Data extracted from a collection
= Beginning of Section =

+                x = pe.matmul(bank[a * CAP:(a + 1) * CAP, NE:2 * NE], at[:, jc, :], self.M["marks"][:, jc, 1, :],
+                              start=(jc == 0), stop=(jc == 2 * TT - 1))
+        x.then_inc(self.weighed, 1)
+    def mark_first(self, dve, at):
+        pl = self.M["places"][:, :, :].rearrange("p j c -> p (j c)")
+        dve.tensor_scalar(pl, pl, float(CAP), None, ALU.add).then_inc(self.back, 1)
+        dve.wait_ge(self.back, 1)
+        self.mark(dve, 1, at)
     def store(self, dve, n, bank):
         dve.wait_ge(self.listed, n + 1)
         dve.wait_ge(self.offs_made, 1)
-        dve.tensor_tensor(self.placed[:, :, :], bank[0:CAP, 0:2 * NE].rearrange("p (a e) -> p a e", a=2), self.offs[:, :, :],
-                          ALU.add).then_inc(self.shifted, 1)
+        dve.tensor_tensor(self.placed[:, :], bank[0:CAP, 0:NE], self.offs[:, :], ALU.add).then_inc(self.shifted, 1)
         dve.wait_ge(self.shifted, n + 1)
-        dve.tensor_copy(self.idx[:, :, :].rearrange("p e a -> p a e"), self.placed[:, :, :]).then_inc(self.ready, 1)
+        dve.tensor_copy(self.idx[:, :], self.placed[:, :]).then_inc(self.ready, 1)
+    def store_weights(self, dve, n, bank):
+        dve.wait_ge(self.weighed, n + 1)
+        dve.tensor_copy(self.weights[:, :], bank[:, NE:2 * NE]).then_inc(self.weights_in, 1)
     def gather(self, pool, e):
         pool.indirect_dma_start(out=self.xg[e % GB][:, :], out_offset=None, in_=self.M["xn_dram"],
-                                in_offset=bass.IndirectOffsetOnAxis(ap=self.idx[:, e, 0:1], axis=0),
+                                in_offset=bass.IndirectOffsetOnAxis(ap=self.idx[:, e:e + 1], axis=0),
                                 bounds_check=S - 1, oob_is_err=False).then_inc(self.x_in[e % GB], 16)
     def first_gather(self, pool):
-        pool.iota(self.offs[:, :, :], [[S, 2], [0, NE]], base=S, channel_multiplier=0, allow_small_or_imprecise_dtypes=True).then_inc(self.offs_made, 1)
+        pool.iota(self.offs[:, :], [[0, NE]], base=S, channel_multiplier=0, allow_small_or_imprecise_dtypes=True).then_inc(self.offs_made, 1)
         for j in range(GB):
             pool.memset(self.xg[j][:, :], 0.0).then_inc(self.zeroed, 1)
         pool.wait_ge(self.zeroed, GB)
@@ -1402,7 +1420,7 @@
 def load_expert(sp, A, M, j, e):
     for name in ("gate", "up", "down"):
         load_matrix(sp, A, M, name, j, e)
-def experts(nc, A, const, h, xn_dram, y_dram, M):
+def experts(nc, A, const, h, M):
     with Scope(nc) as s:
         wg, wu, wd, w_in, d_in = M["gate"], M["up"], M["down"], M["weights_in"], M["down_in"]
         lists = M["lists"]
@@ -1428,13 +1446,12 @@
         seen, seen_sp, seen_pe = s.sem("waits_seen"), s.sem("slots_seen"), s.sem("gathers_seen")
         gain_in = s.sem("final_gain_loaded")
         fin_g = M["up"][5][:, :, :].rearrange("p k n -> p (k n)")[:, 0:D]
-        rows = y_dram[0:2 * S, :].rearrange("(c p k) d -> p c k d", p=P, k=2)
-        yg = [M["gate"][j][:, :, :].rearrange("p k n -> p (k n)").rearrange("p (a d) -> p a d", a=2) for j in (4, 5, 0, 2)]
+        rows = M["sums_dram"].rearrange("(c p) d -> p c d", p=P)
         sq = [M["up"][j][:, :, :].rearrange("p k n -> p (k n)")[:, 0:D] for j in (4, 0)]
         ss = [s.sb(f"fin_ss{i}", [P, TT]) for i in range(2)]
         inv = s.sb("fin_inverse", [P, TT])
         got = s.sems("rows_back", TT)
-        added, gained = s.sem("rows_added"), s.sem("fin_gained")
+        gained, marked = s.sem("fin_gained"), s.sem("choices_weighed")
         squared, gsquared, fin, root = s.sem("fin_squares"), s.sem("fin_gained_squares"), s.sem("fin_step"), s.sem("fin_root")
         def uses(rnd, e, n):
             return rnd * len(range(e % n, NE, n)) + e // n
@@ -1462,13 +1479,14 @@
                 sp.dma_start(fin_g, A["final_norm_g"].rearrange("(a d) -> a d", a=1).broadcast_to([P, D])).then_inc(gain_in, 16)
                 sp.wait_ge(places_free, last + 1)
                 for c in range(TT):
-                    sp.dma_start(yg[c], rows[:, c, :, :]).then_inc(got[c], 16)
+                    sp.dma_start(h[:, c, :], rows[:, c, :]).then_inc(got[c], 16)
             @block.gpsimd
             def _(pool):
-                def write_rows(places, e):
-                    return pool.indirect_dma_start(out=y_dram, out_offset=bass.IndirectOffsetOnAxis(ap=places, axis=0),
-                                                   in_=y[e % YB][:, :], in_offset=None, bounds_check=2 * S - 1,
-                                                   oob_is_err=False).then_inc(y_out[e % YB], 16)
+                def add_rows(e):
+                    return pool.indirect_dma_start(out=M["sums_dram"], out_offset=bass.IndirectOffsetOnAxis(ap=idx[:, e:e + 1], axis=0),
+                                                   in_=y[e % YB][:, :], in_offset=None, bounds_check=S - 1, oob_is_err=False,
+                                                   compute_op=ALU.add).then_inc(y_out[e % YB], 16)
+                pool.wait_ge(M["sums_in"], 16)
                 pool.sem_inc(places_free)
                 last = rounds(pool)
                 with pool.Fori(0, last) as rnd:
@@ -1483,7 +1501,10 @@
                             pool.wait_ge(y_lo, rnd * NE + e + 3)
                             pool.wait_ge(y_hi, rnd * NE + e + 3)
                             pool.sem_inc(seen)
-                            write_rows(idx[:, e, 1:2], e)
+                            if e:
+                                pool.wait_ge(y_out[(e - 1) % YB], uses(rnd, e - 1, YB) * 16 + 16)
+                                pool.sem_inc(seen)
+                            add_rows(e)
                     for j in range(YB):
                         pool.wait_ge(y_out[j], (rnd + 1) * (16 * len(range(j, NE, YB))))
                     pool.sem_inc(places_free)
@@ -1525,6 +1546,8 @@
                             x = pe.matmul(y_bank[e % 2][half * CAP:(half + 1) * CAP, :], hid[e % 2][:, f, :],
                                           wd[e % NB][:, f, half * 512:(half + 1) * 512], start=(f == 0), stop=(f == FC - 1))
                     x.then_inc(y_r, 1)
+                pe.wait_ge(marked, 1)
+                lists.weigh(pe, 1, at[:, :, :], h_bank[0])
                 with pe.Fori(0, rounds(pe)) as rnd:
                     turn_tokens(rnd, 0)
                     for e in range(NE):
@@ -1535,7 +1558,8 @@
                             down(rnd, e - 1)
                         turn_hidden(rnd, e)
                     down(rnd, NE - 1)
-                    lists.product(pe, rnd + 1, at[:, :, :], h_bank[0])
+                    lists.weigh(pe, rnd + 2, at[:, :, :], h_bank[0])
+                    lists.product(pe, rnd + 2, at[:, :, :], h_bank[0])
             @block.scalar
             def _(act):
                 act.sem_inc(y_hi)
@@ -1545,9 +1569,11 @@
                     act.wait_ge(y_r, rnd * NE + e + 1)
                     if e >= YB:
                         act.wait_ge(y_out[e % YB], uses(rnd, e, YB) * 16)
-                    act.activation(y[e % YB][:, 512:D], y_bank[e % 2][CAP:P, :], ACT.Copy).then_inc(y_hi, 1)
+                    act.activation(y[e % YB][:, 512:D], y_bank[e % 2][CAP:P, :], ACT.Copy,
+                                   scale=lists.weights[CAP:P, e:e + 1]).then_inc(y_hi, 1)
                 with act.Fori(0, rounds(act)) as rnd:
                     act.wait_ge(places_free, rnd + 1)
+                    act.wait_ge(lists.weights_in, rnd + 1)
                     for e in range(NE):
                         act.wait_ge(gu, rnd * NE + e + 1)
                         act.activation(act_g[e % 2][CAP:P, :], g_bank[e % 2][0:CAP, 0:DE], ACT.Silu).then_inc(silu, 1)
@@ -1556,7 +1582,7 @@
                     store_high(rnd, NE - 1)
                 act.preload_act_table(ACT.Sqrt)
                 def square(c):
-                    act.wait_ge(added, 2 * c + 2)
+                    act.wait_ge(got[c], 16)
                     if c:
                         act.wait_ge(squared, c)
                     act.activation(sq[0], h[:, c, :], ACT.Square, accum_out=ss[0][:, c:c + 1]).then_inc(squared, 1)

= End of Section =

▸ Activity:
I need every line of the data that has the word "const"; please list them.

▸ Solution:
-def experts(nc, A, const, h, xn_dram, y_dram, M):
+def experts(nc, A, const, h, M):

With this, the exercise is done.